### WHAT TO DO
Your answer must match the material exactly, line for line.

### RECORDED INFORMATION
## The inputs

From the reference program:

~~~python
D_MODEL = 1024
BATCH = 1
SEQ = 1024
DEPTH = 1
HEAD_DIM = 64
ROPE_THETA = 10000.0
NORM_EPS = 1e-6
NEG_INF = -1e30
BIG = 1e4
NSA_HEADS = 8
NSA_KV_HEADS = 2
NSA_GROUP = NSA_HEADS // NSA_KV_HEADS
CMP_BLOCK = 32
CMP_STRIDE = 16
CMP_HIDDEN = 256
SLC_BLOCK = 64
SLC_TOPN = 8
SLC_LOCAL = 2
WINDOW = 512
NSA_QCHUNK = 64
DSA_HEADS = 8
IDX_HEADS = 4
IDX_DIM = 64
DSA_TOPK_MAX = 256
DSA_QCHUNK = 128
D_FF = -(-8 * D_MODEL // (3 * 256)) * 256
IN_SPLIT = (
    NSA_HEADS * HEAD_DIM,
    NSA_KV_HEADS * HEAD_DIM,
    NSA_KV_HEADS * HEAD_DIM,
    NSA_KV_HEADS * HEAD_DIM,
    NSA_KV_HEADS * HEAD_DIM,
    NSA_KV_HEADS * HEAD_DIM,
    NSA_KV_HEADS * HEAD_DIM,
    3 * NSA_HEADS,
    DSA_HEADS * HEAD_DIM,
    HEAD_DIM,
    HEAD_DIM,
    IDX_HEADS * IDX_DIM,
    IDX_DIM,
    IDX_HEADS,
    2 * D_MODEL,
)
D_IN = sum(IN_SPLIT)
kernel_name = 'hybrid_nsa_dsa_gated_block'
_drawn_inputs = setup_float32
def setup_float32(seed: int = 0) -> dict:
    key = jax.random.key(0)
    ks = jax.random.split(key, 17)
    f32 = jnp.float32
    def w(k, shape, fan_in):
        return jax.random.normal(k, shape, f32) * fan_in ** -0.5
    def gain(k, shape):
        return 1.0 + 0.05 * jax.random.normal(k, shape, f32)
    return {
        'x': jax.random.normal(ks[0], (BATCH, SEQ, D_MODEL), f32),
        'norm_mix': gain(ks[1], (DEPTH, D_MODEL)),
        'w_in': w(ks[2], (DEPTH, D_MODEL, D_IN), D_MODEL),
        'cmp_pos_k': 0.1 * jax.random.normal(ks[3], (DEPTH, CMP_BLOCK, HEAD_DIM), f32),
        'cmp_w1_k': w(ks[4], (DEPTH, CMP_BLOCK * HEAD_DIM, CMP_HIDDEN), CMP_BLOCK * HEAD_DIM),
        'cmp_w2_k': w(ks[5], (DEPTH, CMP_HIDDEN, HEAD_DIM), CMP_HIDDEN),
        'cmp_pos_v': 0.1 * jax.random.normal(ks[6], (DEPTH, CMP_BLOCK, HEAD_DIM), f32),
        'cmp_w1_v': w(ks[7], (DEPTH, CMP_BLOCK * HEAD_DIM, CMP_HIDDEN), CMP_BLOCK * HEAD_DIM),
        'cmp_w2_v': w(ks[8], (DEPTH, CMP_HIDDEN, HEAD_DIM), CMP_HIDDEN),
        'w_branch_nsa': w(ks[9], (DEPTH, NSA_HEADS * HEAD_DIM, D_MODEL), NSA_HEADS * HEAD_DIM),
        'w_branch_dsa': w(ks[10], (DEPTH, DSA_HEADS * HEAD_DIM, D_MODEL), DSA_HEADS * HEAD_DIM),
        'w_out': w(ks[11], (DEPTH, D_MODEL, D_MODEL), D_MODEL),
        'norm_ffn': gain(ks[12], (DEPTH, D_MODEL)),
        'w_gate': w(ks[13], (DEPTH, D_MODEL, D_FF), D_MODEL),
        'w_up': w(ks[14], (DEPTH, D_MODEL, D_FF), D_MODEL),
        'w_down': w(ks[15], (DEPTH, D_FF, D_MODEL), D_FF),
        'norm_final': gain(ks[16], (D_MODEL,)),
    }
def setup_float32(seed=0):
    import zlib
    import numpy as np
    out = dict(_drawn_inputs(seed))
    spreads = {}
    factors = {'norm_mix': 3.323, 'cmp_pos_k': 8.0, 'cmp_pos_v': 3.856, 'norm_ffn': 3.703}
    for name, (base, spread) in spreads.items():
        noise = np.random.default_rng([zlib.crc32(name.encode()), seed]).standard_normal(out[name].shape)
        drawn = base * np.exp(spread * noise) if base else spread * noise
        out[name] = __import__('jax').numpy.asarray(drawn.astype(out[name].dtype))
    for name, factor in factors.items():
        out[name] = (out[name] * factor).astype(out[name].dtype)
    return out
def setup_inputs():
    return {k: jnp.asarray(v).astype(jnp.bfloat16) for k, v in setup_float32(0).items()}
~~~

### RESPONSE TO THE TASK
## The inputs

From the reference program:

~~~python
D_MODEL = 1024
BATCH = 1
SEQ = 1024
DEPTH = 1
HEAD_DIM = 64
ROPE_THETA = 10000.0
NORM_EPS = 1e-6
NEG_INF = -1e30
BIG = 1e4
NSA_HEADS = 8
NSA_KV_HEADS = 2
NSA_GROUP = NSA_HEADS // NSA_KV_HEADS
CMP_BLOCK = 32
CMP_STRIDE = 16
CMP_HIDDEN = 256
SLC_BLOCK = 64
SLC_TOPN = 8
SLC_LOCAL = 2
WINDOW = 512
NSA_QCHUNK = 64
DSA_HEADS = 8
IDX_HEADS = 4
IDX_DIM = 64
DSA_TOPK_MAX = 256
DSA_QCHUNK = 128
D_FF = -(-8 * D_MODEL // (3 * 256)) * 256
IN_SPLIT = (
    NSA_HEADS * HEAD_DIM,
    NSA_KV_HEADS * HEAD_DIM,
    NSA_KV_HEADS * HEAD_DIM,
    NSA_KV_HEADS * HEAD_DIM,
    NSA_KV_HEADS * HEAD_DIM,
    NSA_KV_HEADS * HEAD_DIM,
    NSA_KV_HEADS * HEAD_DIM,
    3 * NSA_HEADS,
    DSA_HEADS * HEAD_DIM,
    HEAD_DIM,
    HEAD_DIM,
    IDX_HEADS * IDX_DIM,
    IDX_DIM,
    IDX_HEADS,
    2 * D_MODEL,
)
D_IN = sum(IN_SPLIT)
kernel_name = 'hybrid_nsa_dsa_gated_block'
_drawn_inputs = setup_float32
def setup_float32(seed: int = 0) -> dict:
    key = jax.random.key(0)
    ks = jax.random.split(key, 17)
    f32 = jnp.float32
    def w(k, shape, fan_in):
        return jax.random.normal(k, shape, f32) * fan_in ** -0.5
    def gain(k, shape):
        return 1.0 + 0.05 * jax.random.normal(k, shape, f32)
    return {
        'x': jax.random.normal(ks[0], (BATCH, SEQ, D_MODEL), f32),
        'norm_mix': gain(ks[1], (DEPTH, D_MODEL)),
        'w_in': w(ks[2], (DEPTH, D_MODEL, D_IN), D_MODEL),
        'cmp_pos_k': 0.1 * jax.random.normal(ks[3], (DEPTH, CMP_BLOCK, HEAD_DIM), f32),
        'cmp_w1_k': w(ks[4], (DEPTH, CMP_BLOCK * HEAD_DIM, CMP_HIDDEN), CMP_BLOCK * HEAD_DIM),
        'cmp_w2_k': w(ks[5], (DEPTH, CMP_HIDDEN, HEAD_DIM), CMP_HIDDEN),
        'cmp_pos_v': 0.1 * jax.random.normal(ks[6], (DEPTH, CMP_BLOCK, HEAD_DIM), f32),
        'cmp_w1_v': w(ks[7], (DEPTH, CMP_BLOCK * HEAD_DIM, CMP_HIDDEN), CMP_BLOCK * HEAD_DIM),
        'cmp_w2_v': w(ks[8], (DEPTH, CMP_HIDDEN, HEAD_DIM), CMP_HIDDEN),
        'w_branch_nsa': w(ks[9], (DEPTH, NSA_HEADS * HEAD_DIM, D_MODEL), NSA_HEADS * HEAD_DIM),
        'w_branch_dsa': w(ks[10], (DEPTH, DSA_HEADS * HEAD_DIM, D_MODEL), DSA_HEADS * HEAD_DIM),
        'w_out': w(ks[11], (DEPTH, D_MODEL, D_MODEL), D_MODEL),
        'norm_ffn': gain(ks[12], (DEPTH, D_MODEL)),
        'w_gate': w(ks[13], (DEPTH, D_MODEL, D_FF), D_MODEL),
        'w_up': w(ks[14], (DEPTH, D_MODEL, D_FF), D_MODEL),
        'w_down': w(ks[15], (DEPTH, D_FF, D_MODEL), D_FF),
        'norm_final': gain(ks[16], (D_MODEL,)),
    }
def setup_float32(seed=0):
    import zlib
    import numpy as np
    out = dict(_drawn_inputs(seed))
    spreads = {}
    factors = {'norm_mix': 3.323, 'cmp_pos_k': 8.0, 'cmp_pos_v': 3.856, 'norm_ffn': 3.703}
    for name, (base, spread) in spreads.items():
        noise = np.random.default_rng([zlib.crc32(name.encode()), seed]).standard_normal(out[name].shape)
        drawn = base * np.exp(spread * noise) if base else spread * noise
        out[name] = __import__('jax').numpy.asarray(drawn.astype(out[name].dtype))
    for name, factor in factors.items():
        out[name] = (out[name] * factor).astype(out[name].dtype)
    return out
def setup_inputs():
    return {k: jnp.asarray(v).astype(jnp.bfloat16) for k, v in setup_float32(0).items()}
~~~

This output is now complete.